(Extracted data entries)
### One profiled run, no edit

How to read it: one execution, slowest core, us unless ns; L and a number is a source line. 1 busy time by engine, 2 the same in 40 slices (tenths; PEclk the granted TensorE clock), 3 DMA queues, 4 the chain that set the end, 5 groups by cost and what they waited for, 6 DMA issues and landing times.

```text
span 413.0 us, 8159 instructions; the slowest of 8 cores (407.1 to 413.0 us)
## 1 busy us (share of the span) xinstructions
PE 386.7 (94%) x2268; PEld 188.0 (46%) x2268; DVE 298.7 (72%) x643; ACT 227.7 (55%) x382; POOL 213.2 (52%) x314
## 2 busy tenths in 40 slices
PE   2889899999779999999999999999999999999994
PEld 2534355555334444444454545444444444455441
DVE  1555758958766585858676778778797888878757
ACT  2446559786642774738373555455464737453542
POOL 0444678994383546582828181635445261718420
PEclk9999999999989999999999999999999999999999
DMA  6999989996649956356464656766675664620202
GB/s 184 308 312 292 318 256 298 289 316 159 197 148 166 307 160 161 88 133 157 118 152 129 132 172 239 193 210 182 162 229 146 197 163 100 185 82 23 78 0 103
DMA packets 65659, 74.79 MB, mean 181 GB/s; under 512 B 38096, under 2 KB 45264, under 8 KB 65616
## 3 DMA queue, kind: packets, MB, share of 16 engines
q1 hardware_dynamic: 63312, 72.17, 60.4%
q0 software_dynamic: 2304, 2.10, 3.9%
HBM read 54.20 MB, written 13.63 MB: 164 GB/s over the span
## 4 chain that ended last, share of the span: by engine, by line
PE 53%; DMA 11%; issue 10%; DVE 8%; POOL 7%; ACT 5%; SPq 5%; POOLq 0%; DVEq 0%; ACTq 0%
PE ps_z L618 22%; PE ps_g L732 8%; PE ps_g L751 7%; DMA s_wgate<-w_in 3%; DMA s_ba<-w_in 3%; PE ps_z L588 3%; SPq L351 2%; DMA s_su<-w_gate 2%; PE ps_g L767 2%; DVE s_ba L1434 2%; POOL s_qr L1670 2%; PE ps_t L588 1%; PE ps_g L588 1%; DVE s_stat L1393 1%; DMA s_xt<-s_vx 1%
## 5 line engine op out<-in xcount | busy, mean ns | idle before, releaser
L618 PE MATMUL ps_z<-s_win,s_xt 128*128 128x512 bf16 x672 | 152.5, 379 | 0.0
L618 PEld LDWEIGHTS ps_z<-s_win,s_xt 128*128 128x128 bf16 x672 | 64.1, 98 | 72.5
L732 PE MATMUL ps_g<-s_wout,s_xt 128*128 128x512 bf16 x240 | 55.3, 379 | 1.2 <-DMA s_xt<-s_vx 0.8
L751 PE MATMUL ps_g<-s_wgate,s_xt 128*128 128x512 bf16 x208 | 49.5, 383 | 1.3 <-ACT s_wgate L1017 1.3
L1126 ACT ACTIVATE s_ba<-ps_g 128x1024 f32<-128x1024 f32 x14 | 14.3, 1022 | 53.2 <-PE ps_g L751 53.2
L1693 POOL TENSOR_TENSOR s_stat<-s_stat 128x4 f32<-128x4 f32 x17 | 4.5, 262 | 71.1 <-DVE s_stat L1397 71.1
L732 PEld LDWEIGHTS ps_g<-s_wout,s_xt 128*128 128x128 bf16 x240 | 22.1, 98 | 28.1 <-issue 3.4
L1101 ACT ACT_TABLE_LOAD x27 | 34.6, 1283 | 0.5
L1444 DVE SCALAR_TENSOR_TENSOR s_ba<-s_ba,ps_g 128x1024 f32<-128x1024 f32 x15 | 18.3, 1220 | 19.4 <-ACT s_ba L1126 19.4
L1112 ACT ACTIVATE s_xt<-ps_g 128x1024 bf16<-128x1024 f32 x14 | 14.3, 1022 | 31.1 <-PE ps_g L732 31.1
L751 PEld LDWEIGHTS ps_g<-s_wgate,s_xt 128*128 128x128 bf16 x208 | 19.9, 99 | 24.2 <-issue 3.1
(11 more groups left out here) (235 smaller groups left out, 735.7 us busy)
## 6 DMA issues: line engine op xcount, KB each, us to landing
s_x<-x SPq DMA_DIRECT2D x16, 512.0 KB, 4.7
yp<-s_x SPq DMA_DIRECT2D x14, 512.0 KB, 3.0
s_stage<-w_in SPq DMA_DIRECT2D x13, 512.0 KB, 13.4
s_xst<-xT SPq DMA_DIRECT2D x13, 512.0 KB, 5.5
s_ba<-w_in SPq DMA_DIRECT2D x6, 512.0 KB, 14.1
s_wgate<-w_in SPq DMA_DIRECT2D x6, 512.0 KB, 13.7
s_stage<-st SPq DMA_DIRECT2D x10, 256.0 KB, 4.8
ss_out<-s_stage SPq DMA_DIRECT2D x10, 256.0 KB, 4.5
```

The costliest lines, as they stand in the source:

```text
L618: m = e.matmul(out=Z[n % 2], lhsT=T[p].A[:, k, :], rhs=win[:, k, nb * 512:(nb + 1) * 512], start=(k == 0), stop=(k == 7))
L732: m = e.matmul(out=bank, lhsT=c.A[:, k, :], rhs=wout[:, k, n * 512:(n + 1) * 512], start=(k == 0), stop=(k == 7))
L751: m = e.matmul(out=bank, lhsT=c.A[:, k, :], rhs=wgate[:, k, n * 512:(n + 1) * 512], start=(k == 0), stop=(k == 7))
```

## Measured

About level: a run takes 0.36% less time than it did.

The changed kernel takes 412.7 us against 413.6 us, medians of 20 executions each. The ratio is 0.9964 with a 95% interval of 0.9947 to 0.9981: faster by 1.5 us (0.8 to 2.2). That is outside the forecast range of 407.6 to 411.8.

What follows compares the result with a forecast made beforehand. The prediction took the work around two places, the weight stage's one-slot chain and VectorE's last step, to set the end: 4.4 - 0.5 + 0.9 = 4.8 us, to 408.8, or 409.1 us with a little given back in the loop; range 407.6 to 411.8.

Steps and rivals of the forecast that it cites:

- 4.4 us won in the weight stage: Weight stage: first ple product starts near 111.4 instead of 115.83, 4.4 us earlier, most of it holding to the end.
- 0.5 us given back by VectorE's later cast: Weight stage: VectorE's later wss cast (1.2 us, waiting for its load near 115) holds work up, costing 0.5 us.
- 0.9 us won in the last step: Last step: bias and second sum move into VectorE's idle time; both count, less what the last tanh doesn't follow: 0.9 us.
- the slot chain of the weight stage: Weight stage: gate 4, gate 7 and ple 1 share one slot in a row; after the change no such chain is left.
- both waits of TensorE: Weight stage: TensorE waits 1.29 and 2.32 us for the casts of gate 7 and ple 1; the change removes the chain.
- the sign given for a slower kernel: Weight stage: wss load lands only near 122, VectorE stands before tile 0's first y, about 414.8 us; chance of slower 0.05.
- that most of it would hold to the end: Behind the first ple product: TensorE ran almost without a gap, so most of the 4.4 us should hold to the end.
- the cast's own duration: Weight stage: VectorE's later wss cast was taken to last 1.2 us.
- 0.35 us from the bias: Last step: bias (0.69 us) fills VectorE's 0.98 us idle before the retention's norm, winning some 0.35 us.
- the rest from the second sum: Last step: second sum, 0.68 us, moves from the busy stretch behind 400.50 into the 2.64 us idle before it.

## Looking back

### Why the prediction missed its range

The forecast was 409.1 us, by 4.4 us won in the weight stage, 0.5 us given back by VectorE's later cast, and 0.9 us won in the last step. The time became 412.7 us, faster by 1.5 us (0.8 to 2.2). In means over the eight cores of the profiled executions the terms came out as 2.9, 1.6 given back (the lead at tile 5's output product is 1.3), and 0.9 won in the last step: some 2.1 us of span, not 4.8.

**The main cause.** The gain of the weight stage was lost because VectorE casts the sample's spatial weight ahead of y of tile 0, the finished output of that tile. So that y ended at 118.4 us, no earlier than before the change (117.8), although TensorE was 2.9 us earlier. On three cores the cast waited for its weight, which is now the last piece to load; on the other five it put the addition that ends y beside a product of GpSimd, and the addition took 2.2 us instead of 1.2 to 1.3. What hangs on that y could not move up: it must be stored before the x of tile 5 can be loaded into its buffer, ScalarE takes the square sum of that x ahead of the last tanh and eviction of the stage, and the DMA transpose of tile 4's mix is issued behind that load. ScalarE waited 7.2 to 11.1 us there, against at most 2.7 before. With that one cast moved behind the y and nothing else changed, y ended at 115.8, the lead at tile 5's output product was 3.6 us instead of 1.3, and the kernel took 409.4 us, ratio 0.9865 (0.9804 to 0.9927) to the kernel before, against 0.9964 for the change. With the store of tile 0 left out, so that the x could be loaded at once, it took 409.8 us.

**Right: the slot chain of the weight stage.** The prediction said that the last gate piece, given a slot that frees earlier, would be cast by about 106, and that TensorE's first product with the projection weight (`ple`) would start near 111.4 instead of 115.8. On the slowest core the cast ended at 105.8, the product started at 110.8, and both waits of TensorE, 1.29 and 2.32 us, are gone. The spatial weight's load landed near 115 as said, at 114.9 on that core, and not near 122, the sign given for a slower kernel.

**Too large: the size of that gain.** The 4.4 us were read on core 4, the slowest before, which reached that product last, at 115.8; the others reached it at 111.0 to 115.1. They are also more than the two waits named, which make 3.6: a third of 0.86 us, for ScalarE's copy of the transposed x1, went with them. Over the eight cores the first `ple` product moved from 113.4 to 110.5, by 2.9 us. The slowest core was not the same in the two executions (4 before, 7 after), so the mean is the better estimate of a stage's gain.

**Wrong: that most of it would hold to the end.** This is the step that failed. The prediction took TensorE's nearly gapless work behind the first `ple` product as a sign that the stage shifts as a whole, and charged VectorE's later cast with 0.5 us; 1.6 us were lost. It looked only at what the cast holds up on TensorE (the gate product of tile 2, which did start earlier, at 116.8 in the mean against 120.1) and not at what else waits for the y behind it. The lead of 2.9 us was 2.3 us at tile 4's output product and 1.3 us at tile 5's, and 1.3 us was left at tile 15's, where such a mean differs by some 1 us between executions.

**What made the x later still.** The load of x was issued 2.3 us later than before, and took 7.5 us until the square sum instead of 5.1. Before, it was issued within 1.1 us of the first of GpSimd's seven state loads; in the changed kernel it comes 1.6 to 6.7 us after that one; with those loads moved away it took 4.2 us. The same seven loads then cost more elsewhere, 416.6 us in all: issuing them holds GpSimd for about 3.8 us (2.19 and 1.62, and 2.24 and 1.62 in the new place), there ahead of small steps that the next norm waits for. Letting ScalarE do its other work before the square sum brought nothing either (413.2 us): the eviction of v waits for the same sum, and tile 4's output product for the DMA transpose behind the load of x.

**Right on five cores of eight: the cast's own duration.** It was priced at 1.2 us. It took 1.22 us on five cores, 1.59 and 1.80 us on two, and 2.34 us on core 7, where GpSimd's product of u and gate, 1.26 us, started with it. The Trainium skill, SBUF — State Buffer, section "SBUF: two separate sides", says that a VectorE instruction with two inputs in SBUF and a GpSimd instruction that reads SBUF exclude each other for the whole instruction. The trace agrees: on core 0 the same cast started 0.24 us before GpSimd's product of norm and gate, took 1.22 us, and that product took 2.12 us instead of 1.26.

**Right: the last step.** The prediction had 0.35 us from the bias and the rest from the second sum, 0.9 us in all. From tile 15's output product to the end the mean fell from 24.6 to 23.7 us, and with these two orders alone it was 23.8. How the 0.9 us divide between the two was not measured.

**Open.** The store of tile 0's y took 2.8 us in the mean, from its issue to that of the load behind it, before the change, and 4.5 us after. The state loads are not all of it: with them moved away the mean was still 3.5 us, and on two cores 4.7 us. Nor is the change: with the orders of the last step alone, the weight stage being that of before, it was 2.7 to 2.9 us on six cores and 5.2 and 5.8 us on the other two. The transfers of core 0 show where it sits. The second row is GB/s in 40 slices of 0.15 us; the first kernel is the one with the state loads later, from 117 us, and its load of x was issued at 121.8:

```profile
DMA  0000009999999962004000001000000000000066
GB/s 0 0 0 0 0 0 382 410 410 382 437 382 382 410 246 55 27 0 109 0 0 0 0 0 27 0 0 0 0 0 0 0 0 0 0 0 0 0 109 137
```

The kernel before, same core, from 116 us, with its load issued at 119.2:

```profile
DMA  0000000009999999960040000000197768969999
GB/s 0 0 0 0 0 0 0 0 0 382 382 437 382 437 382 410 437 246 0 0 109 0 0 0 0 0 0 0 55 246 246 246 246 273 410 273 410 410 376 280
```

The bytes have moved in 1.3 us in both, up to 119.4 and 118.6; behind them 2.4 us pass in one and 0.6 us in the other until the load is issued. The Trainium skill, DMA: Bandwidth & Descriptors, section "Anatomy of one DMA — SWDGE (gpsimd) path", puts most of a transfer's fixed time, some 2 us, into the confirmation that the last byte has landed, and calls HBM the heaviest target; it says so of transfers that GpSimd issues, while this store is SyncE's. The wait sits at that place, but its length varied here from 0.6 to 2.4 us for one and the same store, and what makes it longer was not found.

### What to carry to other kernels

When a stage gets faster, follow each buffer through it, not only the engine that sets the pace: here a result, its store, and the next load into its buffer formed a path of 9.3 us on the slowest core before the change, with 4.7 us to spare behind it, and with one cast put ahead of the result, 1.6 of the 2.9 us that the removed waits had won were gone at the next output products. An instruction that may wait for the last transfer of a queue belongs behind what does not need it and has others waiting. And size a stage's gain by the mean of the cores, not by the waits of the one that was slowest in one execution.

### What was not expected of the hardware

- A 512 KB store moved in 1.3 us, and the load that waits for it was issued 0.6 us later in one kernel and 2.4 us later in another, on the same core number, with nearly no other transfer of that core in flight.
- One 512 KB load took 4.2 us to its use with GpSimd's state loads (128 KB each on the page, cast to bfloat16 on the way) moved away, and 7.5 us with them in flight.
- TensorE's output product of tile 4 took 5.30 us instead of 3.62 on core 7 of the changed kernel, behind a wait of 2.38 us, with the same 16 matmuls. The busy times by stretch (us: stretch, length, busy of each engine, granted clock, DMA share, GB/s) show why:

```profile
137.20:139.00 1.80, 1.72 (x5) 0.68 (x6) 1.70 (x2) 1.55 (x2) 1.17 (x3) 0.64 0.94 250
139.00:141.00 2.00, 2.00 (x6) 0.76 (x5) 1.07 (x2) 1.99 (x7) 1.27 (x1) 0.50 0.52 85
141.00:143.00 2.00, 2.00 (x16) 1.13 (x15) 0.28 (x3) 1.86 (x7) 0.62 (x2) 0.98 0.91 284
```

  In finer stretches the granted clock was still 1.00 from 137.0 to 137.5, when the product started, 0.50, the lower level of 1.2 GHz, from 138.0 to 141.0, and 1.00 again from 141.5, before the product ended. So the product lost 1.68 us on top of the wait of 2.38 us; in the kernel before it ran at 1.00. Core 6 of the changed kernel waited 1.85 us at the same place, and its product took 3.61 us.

## About this exercise
Pull each line containing "orders" from the records.

## Answer box
**Right: the last step.** The prediction had 0.35 us from the bias and the rest from the second sum, 0.9 us in all. From tile 15's output product to the end the mean fell from 24.6 to 23.7 us, and with these two orders alone it was 23.8. How the 0.9 us divide between the two was not measured.
**Open.** The store of tile 0's y took 2.8 us in the mean, from its issue to that of the load behind it, before the change, and 4.5 us after. The state loads are not all of it: with them moved away the mean was still 3.5 us, and on two cores 4.7 us. Nor is the change: with the orders of the last step alone, the weight stage being that of before, it was 2.7 to 2.9 us on six cores and 5.2 and 5.8 us on the other two. The transfers of core 0 show where it sits. The second row is GB/s in 40 slices of 0.15 us; the first kernel is the one with the state loads later, from 117 us, and its load of x was issued at 121.8:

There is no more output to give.